Your assignment: Read the lines of the data below and retrieve those with "loads".

Stored items:
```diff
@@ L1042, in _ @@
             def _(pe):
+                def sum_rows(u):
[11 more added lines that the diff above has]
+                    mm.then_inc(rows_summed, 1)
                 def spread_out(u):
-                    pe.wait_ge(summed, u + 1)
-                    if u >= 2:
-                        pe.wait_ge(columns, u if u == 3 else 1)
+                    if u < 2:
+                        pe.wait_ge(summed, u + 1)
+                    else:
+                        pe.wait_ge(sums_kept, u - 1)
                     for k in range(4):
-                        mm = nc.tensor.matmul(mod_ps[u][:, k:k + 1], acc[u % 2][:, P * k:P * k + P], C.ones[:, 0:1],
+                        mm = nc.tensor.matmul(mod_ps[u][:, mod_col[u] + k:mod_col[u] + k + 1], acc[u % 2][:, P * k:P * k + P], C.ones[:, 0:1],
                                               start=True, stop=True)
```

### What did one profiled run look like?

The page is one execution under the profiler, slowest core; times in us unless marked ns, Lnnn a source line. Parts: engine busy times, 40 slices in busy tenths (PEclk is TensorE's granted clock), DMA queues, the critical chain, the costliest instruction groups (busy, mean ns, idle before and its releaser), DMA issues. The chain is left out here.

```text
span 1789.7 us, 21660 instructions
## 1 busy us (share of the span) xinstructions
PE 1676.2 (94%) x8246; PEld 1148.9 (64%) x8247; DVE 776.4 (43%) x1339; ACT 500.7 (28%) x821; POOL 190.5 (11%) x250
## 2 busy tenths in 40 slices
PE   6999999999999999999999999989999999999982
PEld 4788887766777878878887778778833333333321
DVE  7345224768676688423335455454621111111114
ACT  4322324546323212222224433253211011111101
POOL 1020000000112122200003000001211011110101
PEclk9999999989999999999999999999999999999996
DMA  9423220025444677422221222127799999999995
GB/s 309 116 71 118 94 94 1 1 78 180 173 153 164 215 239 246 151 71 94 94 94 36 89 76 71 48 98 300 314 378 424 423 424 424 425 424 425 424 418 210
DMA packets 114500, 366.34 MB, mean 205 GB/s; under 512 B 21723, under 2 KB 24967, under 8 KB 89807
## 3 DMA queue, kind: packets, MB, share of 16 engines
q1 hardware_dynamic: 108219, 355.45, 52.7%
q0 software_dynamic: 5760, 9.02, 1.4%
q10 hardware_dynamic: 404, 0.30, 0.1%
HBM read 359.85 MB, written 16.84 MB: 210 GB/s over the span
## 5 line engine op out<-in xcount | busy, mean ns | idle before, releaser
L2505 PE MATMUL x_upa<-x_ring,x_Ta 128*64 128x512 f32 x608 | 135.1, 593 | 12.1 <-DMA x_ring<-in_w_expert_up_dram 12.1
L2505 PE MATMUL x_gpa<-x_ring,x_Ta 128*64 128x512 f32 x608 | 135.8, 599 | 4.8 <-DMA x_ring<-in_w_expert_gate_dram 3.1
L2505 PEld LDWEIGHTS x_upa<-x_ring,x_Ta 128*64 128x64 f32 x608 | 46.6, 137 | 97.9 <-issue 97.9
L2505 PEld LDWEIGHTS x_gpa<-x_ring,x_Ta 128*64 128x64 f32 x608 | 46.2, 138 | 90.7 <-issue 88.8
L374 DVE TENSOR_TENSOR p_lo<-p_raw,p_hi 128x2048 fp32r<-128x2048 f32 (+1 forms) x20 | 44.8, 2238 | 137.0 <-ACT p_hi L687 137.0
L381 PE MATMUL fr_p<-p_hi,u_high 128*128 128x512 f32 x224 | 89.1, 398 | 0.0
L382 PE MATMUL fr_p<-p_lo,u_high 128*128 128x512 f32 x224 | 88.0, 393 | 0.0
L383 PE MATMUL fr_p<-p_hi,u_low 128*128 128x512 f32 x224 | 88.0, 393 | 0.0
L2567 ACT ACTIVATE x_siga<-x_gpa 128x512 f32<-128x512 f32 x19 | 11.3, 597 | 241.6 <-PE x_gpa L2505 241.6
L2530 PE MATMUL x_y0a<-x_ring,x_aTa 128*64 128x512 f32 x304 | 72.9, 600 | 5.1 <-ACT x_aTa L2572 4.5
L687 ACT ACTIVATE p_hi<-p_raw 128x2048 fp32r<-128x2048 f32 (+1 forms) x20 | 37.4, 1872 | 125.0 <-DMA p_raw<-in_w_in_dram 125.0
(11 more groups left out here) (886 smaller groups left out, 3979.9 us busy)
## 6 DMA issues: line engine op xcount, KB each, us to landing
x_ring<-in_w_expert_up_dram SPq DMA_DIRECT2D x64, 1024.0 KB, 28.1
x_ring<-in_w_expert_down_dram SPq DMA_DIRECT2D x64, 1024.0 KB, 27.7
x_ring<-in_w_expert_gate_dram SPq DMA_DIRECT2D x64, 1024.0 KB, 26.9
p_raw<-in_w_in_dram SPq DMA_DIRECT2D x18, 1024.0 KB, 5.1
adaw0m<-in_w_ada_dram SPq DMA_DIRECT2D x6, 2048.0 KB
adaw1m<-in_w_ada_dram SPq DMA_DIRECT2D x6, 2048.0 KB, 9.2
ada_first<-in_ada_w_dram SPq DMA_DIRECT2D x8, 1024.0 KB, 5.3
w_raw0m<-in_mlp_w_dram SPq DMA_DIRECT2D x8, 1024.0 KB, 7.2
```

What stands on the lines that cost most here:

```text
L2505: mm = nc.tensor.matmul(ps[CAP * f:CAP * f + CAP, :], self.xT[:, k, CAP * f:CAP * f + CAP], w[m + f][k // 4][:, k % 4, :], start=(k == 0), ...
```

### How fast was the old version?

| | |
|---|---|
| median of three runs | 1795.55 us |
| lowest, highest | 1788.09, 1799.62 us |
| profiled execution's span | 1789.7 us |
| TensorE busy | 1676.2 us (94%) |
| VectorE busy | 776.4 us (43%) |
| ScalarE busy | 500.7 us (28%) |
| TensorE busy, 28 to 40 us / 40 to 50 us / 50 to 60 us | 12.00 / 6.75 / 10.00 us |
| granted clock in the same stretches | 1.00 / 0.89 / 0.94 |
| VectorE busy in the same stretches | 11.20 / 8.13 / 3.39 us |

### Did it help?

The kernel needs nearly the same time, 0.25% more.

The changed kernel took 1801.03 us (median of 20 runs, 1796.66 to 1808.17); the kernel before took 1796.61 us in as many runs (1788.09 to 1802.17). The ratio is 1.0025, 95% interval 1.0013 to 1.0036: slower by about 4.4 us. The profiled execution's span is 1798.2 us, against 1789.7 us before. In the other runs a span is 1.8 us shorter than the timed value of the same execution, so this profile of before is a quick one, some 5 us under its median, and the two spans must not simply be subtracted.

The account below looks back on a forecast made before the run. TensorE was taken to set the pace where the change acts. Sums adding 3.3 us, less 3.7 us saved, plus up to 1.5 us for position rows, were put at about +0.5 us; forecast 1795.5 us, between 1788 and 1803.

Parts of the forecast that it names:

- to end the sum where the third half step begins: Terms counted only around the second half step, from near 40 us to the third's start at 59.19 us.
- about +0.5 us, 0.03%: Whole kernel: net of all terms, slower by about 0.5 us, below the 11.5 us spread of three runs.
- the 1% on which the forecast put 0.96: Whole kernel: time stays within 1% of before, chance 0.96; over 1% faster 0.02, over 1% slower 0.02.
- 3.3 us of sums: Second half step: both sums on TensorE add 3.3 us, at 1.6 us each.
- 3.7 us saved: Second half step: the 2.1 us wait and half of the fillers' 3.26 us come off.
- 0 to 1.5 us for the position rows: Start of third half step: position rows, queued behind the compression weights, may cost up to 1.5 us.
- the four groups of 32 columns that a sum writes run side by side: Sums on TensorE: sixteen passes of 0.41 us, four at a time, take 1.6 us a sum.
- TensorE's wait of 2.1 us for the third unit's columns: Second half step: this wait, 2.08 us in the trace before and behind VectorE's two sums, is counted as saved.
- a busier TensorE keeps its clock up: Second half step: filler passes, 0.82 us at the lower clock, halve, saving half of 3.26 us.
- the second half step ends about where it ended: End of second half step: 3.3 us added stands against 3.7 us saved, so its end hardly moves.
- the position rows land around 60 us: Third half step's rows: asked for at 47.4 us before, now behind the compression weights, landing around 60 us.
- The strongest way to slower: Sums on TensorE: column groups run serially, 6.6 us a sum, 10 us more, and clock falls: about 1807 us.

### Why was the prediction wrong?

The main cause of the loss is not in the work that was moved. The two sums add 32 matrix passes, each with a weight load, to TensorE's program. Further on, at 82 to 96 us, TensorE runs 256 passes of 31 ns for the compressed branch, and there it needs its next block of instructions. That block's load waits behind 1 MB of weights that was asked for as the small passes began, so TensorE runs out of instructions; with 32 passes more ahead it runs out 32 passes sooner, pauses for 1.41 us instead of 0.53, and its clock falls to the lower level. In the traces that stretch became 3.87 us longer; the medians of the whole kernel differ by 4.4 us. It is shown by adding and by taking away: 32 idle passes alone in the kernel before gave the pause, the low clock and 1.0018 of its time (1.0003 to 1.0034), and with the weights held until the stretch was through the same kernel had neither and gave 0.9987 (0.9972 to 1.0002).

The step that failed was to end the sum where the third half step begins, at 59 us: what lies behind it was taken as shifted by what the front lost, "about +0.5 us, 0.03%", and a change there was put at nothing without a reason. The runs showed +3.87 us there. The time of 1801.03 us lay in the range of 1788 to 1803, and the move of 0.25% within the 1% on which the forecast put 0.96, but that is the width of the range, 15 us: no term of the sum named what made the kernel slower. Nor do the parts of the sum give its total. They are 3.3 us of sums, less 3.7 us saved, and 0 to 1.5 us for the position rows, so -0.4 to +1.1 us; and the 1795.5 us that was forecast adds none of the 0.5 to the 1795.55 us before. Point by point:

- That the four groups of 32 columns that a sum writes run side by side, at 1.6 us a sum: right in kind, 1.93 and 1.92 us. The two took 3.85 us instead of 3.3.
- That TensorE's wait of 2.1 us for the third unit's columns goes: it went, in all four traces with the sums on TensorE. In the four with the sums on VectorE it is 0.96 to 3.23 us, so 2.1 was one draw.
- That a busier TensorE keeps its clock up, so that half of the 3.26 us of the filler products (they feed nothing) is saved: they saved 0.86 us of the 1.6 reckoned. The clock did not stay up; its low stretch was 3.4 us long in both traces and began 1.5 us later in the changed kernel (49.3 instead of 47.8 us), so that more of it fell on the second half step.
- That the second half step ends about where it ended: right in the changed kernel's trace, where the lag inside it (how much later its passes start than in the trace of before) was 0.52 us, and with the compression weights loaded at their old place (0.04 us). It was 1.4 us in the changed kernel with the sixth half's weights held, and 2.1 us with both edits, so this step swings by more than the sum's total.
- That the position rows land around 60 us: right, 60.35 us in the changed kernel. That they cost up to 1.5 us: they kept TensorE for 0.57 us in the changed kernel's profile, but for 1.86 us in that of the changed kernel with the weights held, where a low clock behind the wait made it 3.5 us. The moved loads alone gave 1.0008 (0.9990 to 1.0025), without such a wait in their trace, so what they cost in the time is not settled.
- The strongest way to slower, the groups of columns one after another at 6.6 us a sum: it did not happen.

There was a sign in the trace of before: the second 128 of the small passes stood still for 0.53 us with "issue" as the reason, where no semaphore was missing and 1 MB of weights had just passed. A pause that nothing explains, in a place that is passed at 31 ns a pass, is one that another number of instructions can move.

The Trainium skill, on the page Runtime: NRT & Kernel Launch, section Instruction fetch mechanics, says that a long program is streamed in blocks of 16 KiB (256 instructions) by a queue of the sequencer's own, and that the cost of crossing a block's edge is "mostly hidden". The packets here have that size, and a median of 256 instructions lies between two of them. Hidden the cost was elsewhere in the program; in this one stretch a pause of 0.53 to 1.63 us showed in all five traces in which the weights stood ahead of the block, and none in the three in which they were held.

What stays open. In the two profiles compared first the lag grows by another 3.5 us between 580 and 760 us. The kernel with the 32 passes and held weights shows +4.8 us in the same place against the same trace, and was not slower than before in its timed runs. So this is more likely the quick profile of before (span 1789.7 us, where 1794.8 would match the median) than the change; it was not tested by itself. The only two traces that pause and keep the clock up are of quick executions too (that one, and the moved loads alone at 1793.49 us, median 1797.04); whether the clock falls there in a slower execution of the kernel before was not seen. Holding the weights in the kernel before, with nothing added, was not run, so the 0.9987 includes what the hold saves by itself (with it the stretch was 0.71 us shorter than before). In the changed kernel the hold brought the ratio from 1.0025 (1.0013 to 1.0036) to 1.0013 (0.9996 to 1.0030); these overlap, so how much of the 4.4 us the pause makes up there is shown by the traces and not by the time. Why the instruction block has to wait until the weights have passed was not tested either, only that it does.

The completed task:
- That the position rows land around 60 us: right, 60.35 us in the changed kernel. That they cost up to 1.5 us: they kept TensorE for 0.57 us in the changed kernel's profile, but for 1.86 us in that of the changed kernel with the weights held, where a low clock behind the wait made it 3.5 us. The moved loads alone gave 1.0008 (0.9990 to 1.0025), without such a wait in their trace, so what they cost in the time is not settled.
What stays open. In the two profiles compared first the lag grows by another 3.5 us between 580 and 760 us. The kernel with the 32 passes and held weights shows +4.8 us in the same place against the same trace, and was not slower than before in its timed runs. So this is more likely the quick profile of before (span 1789.7 us, where 1794.8 would match the median) than the change; it was not tested by itself. The only two traces that pause and keep the clock up are of quick executions too (that one, and the moved loads alone at 1793.49 us, median 1797.04); whether the clock falls there in a slower execution of the kernel before was not seen. Holding the weights in the kernel before, with nothing added, was not run, so the 0.9987 includes what the hold saves by itself (with it the stretch was 0.71 us shorter than before). In the changed kernel the hold brought the ratio from 1.0025 (1.0013 to 1.0036) to 1.0013 (0.9996 to 1.0030); these overlap, so how much of the 4.4 us the pause makes up there is shown by the traces and not by the time. Why the instruction block has to wait until the weights have passed was not tested either, only that it does.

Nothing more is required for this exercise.